- DATA SECTION
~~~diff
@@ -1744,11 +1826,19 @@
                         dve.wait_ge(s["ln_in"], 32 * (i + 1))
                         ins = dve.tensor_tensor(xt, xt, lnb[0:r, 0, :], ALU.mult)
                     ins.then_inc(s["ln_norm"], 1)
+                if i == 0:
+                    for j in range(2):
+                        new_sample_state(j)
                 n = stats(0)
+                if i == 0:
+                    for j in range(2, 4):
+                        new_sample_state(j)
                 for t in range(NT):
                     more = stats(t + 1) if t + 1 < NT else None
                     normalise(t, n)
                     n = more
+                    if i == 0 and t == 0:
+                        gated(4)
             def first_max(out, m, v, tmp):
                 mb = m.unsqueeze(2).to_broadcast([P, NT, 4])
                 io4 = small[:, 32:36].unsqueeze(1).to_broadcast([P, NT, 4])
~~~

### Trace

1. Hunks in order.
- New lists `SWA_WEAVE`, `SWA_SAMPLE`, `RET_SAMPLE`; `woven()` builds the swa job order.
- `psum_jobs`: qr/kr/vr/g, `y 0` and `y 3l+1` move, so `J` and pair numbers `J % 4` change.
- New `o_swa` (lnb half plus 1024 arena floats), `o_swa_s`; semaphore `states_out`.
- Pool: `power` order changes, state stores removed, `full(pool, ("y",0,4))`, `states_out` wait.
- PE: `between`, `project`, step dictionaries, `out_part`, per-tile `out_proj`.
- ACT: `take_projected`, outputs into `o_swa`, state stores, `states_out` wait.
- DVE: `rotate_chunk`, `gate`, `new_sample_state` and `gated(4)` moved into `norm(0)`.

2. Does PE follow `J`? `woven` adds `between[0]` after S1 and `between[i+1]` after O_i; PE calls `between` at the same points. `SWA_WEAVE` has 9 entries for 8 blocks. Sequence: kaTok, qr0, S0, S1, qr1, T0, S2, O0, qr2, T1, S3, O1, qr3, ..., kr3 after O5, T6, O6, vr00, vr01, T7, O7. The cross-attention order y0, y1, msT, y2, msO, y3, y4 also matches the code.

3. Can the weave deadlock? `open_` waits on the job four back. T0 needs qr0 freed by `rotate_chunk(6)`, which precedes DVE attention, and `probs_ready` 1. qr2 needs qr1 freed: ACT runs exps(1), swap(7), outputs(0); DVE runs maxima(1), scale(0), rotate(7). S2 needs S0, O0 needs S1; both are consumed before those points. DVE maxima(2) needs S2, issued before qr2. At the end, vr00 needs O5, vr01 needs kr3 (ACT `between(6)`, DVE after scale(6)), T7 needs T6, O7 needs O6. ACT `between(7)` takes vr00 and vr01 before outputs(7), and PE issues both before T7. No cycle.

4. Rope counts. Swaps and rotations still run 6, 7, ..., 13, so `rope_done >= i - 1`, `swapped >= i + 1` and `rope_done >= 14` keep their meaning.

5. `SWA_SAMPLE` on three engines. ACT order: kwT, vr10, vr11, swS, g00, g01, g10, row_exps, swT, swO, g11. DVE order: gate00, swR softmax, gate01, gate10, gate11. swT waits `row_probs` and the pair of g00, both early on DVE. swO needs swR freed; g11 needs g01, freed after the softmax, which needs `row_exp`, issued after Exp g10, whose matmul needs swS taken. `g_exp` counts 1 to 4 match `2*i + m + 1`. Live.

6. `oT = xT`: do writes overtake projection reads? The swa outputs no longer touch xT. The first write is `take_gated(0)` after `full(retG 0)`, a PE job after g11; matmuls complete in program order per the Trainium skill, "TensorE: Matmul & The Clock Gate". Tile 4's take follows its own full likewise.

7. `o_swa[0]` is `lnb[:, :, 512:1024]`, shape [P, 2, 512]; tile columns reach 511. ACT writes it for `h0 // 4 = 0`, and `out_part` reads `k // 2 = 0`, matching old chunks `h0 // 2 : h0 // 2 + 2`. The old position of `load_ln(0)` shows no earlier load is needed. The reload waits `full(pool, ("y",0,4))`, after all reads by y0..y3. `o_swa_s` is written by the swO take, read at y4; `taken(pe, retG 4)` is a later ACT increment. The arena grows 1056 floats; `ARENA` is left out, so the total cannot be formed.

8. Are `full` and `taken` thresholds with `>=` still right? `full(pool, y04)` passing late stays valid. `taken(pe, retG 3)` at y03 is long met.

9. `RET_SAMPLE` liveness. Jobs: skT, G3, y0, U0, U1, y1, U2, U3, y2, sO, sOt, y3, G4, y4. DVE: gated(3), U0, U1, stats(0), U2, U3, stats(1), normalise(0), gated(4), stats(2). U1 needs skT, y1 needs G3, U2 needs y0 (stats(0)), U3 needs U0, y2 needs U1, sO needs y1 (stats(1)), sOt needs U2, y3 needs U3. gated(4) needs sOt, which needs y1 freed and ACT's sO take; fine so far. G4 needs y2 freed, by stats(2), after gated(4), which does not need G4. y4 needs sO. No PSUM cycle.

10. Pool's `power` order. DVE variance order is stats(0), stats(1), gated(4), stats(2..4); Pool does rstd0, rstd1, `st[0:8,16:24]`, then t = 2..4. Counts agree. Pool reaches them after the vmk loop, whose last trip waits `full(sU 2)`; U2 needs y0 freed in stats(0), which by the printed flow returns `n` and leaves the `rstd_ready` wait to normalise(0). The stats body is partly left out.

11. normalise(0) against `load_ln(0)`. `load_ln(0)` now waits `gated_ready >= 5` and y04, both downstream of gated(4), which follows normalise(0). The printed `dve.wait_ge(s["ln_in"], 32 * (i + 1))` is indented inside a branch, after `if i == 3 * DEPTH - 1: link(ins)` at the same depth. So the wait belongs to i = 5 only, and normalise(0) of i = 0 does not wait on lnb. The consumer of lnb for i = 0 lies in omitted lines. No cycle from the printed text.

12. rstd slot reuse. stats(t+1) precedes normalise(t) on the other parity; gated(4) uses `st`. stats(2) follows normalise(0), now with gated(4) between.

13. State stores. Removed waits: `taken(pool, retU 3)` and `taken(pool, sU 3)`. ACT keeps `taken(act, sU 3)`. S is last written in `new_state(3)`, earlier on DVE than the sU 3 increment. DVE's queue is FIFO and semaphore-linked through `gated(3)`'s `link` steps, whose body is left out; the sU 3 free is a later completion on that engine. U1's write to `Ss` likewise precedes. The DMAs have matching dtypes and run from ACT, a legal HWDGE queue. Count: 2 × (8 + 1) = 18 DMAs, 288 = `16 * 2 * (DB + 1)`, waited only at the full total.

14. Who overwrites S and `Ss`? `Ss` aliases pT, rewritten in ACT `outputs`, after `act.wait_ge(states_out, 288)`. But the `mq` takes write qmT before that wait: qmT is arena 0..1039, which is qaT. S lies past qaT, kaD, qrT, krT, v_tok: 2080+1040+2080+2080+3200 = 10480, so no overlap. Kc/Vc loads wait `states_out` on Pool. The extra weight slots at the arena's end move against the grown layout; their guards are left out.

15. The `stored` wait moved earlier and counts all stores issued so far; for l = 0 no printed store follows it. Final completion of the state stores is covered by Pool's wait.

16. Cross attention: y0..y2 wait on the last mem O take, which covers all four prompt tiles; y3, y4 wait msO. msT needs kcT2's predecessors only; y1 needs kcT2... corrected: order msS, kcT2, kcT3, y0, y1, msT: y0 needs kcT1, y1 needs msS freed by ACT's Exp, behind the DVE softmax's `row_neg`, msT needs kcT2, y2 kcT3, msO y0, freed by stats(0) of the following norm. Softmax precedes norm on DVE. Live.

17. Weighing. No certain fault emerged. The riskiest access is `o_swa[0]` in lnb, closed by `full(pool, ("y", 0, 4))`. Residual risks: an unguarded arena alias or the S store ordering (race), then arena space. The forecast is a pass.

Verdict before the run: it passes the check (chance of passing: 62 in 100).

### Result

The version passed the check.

- EXERCISE
Write out the listing exactly from its first line to the line containing "and pair numbers". Both of those lines belong in the answer.

- RESPONSE TO THIS TASK
~~~diff
@@ -1744,11 +1826,19 @@
                         dve.wait_ge(s["ln_in"], 32 * (i + 1))
                         ins = dve.tensor_tensor(xt, xt, lnb[0:r, 0, :], ALU.mult)
                     ins.then_inc(s["ln_norm"], 1)
+                if i == 0:
+                    for j in range(2):
+                        new_sample_state(j)
                 n = stats(0)
+                if i == 0:
+                    for j in range(2, 4):
+                        new_sample_state(j)
                 for t in range(NT):
                     more = stats(t + 1) if t + 1 < NT else None
                     normalise(t, n)
                     n = more
+                    if i == 0 and t == 0:
+                        gated(4)
             def first_max(out, m, v, tmp):
                 mb = m.unsqueeze(2).to_broadcast([P, NT, 4])
                 io4 = small[:, 32:36].unsqueeze(1).to_broadcast([P, NT, 4])
~~~

### Trace

1. Hunks in order.
- New lists `SWA_WEAVE`, `SWA_SAMPLE`, `RET_SAMPLE`; `woven()` builds the swa job order.
- `psum_jobs`: qr/kr/vr/g, `y 0` and `y 3l+1` move, so `J` and pair numbers `J % 4` change.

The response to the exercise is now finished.